* What this task involves
Please copy out every line in the entries that includes the word "pattern".

*** Opening Task input ***

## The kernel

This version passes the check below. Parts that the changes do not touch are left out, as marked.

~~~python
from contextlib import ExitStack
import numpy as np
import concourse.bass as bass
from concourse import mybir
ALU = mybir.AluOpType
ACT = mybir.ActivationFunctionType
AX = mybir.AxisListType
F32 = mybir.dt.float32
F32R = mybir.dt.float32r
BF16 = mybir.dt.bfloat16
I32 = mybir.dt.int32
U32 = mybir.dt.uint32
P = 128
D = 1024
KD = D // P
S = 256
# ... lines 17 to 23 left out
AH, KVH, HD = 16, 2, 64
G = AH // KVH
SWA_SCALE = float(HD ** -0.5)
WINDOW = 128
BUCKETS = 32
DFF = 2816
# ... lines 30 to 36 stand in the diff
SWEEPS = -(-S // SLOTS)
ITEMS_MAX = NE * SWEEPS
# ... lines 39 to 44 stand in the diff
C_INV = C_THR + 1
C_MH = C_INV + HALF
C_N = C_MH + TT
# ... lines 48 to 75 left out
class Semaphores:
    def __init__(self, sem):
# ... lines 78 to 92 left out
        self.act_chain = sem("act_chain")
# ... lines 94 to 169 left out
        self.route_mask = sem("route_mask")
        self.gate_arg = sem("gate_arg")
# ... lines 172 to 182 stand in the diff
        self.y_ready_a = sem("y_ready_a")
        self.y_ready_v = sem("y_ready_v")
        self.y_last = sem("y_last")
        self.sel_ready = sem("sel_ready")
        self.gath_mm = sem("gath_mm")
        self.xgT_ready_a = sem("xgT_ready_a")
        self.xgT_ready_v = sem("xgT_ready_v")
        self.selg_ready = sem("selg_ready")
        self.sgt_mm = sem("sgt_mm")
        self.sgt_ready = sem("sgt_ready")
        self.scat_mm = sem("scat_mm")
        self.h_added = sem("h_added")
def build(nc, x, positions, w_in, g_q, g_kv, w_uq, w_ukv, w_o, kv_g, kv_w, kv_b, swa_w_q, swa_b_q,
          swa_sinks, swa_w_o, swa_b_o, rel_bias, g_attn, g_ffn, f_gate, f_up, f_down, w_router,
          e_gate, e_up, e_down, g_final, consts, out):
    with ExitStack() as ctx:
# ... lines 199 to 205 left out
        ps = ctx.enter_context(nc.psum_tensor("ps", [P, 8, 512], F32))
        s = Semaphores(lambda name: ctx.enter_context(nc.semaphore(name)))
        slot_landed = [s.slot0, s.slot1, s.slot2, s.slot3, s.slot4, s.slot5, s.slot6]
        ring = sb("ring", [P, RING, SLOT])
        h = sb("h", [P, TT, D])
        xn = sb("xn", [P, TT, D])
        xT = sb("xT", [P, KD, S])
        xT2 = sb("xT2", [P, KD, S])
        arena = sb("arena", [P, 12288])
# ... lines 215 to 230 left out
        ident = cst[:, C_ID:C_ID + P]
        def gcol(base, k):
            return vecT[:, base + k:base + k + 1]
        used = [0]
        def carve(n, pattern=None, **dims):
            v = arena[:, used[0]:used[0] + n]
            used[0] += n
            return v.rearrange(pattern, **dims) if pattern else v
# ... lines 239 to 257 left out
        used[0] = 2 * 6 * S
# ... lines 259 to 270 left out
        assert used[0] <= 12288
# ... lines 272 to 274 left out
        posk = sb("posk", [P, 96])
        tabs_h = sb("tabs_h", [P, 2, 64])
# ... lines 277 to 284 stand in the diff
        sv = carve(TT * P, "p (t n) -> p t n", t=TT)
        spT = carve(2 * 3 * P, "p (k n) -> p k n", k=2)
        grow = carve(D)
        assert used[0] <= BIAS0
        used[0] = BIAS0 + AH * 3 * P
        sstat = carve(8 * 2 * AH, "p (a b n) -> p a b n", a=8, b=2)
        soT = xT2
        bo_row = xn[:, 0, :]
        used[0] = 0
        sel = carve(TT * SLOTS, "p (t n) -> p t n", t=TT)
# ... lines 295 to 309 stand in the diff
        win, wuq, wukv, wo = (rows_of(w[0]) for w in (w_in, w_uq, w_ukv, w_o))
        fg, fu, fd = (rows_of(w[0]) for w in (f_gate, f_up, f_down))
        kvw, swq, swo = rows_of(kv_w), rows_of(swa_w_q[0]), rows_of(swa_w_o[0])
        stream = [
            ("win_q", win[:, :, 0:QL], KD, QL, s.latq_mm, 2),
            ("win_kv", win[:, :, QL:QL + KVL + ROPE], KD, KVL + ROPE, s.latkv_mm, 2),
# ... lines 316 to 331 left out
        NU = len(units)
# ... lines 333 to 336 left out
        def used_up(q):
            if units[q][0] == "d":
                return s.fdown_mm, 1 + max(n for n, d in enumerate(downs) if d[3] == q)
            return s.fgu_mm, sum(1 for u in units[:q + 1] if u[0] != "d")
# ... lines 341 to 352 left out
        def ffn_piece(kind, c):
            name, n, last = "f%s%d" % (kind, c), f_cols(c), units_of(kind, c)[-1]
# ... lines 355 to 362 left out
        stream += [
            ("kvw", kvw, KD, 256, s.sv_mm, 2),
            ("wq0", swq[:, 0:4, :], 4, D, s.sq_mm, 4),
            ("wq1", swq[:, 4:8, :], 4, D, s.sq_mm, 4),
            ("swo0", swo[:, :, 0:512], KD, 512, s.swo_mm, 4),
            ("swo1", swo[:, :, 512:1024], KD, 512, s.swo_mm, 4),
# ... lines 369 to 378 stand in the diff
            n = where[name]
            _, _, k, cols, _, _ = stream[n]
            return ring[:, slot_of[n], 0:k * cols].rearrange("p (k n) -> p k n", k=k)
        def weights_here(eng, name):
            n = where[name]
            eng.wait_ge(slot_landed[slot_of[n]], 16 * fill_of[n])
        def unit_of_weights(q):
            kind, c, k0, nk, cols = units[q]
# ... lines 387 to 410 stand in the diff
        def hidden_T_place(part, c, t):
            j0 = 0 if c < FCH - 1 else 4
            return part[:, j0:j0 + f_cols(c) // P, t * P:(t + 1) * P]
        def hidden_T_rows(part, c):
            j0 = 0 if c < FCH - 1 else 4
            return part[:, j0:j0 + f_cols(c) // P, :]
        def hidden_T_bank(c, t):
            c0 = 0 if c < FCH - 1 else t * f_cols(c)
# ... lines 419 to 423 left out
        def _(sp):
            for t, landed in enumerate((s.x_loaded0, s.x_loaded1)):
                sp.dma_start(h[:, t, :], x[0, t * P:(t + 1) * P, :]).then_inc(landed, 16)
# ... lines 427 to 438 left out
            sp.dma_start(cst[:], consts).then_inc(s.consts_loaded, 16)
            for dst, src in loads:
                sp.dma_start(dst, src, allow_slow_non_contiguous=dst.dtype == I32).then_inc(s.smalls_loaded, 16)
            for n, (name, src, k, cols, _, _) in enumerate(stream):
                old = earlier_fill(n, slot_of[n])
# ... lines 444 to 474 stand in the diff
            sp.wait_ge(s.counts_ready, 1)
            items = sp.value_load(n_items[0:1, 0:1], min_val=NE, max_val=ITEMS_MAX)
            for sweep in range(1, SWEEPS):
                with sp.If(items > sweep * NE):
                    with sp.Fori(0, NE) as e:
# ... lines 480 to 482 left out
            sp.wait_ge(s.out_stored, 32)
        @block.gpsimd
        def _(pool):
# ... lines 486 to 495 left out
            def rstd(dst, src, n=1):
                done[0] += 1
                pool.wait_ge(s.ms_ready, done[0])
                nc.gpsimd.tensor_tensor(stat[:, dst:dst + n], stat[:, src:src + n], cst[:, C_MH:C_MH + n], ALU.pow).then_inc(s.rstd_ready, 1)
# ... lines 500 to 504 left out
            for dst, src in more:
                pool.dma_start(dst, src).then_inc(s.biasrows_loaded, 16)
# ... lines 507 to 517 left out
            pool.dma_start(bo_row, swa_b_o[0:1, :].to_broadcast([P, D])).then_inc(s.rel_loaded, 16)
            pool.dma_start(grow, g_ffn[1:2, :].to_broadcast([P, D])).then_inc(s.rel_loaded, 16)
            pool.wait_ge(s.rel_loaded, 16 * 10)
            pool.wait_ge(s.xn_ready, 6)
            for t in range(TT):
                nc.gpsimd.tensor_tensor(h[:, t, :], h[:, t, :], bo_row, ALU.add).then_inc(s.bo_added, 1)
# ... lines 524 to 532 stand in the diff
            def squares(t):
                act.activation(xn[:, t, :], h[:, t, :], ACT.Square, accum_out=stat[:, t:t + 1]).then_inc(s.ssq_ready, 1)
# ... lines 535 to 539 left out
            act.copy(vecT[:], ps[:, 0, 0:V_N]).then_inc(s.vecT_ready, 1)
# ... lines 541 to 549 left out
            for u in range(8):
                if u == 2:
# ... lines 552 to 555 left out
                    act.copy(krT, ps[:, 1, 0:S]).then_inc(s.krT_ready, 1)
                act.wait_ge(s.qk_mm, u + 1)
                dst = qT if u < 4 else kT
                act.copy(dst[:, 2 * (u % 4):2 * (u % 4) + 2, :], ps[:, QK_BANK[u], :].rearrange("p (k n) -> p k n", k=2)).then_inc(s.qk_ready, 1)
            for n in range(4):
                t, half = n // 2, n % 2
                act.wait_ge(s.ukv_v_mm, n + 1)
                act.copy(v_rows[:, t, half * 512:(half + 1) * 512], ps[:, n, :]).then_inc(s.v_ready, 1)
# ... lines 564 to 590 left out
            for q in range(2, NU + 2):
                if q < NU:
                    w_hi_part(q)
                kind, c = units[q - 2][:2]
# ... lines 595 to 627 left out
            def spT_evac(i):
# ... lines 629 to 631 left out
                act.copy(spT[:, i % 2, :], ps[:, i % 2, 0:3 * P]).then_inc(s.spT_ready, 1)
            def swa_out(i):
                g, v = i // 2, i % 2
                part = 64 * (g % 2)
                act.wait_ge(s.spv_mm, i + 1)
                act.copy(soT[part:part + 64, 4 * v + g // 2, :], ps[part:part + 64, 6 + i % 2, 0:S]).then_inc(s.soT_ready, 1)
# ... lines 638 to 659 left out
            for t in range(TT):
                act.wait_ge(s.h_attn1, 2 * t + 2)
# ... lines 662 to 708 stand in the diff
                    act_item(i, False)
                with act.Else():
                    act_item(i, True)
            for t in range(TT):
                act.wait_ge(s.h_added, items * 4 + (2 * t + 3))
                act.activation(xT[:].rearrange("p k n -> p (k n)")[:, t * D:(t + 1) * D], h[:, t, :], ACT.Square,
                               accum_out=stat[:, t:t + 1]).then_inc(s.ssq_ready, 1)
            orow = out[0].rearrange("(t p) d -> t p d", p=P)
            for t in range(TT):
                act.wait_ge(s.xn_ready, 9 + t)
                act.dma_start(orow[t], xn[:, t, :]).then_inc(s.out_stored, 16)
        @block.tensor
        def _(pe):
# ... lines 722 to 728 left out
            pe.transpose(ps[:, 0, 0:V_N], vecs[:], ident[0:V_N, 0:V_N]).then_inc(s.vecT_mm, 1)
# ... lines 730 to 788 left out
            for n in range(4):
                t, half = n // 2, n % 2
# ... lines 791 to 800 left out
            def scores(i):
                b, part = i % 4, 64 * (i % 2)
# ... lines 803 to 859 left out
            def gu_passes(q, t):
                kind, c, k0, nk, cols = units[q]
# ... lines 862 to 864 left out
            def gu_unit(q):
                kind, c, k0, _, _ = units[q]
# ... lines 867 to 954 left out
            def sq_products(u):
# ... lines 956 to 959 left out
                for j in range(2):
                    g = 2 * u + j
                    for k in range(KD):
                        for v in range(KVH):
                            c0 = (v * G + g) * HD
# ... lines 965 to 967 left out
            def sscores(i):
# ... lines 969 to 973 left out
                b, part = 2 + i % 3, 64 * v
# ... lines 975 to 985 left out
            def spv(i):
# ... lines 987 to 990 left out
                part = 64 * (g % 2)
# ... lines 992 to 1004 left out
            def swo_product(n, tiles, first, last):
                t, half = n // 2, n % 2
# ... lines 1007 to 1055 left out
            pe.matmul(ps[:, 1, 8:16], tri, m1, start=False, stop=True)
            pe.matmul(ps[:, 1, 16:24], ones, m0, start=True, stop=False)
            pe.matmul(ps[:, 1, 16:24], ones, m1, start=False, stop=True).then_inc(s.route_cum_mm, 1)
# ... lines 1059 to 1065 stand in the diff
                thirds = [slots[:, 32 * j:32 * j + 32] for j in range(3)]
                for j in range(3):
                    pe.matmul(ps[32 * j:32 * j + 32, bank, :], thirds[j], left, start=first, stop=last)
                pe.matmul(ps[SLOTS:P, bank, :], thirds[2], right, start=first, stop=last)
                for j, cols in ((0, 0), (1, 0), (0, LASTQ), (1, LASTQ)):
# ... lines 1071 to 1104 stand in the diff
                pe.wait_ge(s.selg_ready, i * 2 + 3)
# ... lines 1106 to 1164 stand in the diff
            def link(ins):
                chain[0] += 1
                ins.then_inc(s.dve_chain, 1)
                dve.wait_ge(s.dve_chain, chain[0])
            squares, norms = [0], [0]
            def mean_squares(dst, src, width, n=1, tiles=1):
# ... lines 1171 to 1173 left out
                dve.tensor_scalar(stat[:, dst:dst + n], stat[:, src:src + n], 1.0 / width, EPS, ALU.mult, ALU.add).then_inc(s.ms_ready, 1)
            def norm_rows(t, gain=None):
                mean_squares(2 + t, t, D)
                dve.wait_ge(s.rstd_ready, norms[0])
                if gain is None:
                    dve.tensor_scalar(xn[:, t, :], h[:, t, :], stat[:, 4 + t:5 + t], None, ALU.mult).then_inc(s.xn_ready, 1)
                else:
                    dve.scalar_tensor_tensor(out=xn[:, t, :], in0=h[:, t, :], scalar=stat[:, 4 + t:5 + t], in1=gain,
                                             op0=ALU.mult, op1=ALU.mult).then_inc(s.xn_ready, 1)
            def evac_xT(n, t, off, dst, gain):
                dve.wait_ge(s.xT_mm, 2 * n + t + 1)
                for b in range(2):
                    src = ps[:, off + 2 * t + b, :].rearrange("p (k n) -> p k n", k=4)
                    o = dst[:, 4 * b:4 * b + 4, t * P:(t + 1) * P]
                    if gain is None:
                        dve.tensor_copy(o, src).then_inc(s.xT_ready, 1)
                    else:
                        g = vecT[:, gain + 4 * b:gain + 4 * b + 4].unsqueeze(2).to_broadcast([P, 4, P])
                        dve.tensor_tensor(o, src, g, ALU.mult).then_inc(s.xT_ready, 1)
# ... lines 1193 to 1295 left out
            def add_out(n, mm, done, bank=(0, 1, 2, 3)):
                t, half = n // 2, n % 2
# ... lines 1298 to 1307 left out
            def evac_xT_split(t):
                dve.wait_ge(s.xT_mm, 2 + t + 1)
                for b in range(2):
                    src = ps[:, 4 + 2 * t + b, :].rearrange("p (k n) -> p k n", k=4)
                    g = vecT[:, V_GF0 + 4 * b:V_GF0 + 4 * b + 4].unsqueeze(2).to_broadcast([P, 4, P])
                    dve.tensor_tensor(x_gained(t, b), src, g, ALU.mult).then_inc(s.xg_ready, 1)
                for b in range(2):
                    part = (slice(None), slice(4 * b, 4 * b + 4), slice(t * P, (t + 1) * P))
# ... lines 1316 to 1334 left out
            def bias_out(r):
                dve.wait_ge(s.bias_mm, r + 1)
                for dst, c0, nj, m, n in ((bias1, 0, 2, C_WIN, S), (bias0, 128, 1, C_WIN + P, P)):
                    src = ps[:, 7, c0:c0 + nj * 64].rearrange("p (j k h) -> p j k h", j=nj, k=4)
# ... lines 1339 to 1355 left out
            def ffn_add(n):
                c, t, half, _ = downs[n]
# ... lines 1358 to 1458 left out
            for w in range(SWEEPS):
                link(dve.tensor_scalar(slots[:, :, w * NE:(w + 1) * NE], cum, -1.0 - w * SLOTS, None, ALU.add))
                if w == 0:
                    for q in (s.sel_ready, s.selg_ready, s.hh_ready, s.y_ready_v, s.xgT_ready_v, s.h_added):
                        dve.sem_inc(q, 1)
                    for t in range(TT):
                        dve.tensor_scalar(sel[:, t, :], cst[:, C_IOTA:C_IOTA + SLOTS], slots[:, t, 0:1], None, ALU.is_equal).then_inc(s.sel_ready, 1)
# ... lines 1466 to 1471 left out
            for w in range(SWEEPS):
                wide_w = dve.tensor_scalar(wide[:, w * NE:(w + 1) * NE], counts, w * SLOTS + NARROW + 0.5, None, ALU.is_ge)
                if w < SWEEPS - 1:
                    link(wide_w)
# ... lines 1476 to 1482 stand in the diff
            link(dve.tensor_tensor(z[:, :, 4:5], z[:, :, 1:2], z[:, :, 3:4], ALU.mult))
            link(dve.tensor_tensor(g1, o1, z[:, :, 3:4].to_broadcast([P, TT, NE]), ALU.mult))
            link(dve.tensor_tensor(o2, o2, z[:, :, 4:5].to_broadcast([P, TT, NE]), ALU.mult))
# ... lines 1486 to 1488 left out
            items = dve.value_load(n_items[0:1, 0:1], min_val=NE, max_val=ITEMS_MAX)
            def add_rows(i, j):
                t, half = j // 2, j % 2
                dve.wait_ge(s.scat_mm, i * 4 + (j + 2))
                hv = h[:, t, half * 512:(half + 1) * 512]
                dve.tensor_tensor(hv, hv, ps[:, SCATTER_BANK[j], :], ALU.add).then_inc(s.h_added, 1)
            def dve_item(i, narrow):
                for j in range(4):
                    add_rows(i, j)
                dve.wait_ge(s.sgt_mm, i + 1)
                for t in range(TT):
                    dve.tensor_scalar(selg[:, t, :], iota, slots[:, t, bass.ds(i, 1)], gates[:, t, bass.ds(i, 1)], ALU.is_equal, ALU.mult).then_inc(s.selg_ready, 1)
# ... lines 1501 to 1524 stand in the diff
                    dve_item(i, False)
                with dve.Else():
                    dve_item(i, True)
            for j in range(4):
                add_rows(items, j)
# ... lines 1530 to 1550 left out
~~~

*** Closing Task input ***

* Solution to this exercise
        def carve(n, pattern=None, **dims):
            return v.rearrange(pattern, **dims) if pattern else v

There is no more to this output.